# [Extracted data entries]
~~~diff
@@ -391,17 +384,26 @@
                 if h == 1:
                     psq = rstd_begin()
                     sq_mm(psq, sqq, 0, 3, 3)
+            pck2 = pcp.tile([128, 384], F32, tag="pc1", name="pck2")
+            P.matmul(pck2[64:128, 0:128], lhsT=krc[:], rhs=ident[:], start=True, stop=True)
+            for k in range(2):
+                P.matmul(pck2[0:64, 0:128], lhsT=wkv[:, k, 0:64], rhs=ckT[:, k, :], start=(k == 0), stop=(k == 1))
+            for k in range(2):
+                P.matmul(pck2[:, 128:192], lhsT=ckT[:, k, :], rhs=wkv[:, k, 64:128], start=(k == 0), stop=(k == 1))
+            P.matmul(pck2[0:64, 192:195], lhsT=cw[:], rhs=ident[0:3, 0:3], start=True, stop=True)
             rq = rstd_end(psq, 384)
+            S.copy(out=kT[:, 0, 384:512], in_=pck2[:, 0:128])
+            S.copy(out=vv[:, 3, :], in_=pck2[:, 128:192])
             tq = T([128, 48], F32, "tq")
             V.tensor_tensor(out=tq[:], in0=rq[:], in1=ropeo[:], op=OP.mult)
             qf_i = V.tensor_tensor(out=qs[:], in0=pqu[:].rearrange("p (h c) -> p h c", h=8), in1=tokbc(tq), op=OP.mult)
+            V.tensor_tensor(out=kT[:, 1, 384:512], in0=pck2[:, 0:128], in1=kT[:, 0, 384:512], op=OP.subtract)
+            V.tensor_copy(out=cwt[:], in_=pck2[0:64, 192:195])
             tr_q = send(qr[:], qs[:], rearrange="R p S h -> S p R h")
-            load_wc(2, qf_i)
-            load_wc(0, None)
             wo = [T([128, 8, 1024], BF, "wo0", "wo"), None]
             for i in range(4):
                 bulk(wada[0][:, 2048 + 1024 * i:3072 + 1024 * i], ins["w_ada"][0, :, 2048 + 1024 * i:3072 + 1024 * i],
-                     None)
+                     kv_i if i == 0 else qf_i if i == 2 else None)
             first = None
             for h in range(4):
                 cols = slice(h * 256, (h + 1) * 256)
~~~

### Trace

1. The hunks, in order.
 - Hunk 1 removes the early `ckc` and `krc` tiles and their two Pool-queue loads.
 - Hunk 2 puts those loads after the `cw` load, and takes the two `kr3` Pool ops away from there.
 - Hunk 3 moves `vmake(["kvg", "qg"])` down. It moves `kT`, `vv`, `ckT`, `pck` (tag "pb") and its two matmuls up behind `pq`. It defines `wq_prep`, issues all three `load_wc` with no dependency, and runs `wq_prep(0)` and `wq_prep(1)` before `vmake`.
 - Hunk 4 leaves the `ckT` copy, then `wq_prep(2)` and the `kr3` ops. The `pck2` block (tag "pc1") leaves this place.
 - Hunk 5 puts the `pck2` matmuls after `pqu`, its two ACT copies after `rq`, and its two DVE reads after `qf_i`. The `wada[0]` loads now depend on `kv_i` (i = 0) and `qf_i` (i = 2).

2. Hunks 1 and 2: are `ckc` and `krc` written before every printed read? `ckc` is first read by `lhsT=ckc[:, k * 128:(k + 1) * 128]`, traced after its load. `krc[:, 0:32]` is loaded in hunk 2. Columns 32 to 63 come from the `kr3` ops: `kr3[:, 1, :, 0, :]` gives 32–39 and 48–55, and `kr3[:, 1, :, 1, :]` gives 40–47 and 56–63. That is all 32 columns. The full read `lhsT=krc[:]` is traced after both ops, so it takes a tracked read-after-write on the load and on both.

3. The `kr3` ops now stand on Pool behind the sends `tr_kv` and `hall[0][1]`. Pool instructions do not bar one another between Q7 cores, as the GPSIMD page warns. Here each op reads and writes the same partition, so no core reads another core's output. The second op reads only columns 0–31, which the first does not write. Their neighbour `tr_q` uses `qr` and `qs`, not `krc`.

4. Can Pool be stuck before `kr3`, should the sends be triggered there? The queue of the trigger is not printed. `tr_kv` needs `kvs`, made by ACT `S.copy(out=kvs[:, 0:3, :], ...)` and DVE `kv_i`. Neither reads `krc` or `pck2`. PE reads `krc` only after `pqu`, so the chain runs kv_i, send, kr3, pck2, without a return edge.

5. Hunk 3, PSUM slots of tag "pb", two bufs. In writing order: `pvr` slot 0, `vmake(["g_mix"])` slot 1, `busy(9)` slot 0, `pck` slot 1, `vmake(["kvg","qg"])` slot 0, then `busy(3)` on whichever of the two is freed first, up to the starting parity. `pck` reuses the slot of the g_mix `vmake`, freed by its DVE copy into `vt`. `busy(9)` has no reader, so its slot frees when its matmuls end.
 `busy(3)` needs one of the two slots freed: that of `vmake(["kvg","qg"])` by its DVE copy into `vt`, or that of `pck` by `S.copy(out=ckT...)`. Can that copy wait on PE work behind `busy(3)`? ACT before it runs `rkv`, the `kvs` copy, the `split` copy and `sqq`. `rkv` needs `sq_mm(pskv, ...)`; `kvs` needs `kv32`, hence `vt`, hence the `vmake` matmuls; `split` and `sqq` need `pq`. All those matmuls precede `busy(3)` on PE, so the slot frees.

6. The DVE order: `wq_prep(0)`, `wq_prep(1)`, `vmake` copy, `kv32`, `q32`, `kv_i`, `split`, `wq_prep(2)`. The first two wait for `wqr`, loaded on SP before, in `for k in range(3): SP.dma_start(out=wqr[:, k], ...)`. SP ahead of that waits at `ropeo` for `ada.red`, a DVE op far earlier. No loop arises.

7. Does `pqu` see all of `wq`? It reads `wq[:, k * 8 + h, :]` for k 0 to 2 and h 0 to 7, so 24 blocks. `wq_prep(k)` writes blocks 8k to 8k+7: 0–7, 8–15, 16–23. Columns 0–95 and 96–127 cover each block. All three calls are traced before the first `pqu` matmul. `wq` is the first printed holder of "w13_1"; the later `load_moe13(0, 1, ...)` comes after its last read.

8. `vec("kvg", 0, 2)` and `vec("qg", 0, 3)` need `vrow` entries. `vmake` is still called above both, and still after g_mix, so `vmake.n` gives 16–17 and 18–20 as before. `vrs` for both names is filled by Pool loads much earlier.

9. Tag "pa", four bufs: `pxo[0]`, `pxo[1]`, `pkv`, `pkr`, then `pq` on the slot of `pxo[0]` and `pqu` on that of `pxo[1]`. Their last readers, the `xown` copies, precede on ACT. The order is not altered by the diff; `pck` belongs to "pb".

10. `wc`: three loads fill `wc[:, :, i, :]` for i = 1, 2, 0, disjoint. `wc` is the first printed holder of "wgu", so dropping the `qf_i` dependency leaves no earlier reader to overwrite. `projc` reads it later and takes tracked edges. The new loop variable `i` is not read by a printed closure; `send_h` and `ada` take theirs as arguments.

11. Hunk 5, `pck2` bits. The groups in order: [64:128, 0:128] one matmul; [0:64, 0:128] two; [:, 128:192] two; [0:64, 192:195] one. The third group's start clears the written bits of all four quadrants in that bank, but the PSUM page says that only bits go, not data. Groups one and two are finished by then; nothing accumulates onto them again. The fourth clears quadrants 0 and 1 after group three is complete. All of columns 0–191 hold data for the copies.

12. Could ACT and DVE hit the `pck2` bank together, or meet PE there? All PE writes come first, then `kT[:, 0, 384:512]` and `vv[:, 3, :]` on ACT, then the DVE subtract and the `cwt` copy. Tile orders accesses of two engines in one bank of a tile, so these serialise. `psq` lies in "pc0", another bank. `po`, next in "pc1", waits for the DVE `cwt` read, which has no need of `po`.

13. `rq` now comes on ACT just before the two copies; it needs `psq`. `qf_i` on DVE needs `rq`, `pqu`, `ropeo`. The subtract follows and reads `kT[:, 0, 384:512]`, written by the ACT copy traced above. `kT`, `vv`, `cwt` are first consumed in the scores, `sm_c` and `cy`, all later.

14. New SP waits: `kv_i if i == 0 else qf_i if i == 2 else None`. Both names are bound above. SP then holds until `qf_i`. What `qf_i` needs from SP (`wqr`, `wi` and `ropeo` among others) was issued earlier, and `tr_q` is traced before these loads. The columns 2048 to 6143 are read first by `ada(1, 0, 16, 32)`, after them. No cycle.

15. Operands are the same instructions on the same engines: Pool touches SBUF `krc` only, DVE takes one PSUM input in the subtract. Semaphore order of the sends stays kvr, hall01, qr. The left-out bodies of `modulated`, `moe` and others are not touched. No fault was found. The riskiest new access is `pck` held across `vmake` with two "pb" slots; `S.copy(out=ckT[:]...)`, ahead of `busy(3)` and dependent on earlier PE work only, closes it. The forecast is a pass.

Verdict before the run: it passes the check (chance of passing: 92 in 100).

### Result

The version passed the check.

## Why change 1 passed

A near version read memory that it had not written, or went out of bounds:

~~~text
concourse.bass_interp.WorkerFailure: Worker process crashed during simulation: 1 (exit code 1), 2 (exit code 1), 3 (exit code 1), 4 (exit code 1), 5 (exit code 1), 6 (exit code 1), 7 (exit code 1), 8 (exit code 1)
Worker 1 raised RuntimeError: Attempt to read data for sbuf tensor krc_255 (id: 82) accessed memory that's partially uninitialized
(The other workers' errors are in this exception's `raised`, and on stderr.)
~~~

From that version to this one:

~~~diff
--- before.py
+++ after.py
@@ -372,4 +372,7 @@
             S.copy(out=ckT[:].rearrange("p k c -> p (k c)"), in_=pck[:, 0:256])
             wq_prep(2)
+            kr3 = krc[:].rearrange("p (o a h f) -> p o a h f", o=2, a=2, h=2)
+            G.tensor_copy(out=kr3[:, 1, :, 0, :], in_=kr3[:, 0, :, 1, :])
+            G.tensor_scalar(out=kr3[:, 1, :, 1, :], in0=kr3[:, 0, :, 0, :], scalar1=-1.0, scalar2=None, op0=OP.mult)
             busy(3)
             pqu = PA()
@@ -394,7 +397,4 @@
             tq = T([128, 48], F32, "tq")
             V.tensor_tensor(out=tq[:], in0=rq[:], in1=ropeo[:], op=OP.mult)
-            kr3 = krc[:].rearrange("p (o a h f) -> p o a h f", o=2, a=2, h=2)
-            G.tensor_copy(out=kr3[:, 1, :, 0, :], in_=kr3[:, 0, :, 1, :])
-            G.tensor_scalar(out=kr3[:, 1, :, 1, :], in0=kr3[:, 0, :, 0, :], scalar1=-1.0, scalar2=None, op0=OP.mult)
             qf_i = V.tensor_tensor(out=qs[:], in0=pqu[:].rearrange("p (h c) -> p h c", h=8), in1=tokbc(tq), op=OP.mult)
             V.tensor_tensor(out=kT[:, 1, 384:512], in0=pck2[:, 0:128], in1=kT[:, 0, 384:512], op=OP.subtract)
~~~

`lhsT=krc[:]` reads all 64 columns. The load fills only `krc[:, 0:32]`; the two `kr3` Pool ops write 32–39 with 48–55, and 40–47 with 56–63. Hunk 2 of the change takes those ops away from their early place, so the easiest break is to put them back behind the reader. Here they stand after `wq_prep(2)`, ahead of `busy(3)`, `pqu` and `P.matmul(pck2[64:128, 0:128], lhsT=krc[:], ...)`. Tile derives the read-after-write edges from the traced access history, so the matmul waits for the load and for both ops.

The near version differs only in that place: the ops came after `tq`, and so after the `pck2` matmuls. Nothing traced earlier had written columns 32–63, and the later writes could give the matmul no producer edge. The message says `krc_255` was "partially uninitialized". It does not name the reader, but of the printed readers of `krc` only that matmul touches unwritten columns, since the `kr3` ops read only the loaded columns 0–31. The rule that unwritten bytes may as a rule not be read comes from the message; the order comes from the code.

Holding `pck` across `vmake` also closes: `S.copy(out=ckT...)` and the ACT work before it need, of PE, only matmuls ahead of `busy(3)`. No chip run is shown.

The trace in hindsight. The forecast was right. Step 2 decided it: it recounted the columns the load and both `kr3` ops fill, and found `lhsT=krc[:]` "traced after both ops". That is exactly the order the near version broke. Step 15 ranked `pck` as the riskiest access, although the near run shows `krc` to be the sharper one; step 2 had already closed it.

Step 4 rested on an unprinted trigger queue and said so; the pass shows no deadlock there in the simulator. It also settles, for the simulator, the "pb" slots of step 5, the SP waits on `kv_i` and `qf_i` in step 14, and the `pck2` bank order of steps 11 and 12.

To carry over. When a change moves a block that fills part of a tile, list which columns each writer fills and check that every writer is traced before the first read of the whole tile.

# [What the task requires]
The required output is every line above that contains the string "last".

# [Answer area]
7. Does `pqu` see all of `wq`? It reads `wq[:, k * 8 + h, :]` for k 0 to 2 and h 0 to 7, so 24 blocks. `wq_prep(k)` writes blocks 8k to 8k+7: 0–7, 8–15, 16–23. Columns 0–95 and 96–127 cover each block. All three calls are traced before the first `pqu` matmul. `wq` is the first printed holder of "w13_1"; the later `load_moe13(0, 1, ...)` comes after its last read.
9. Tag "pa", four bufs: `pxo[0]`, `pxo[1]`, `pkv`, `pkr`, then `pq` on the slot of `pxo[0]` and `pqu` on that of `pxo[1]`. Their last readers, the `xown` copies, precede on ACT. The order is not altered by the diff; `pck` belongs to "pb".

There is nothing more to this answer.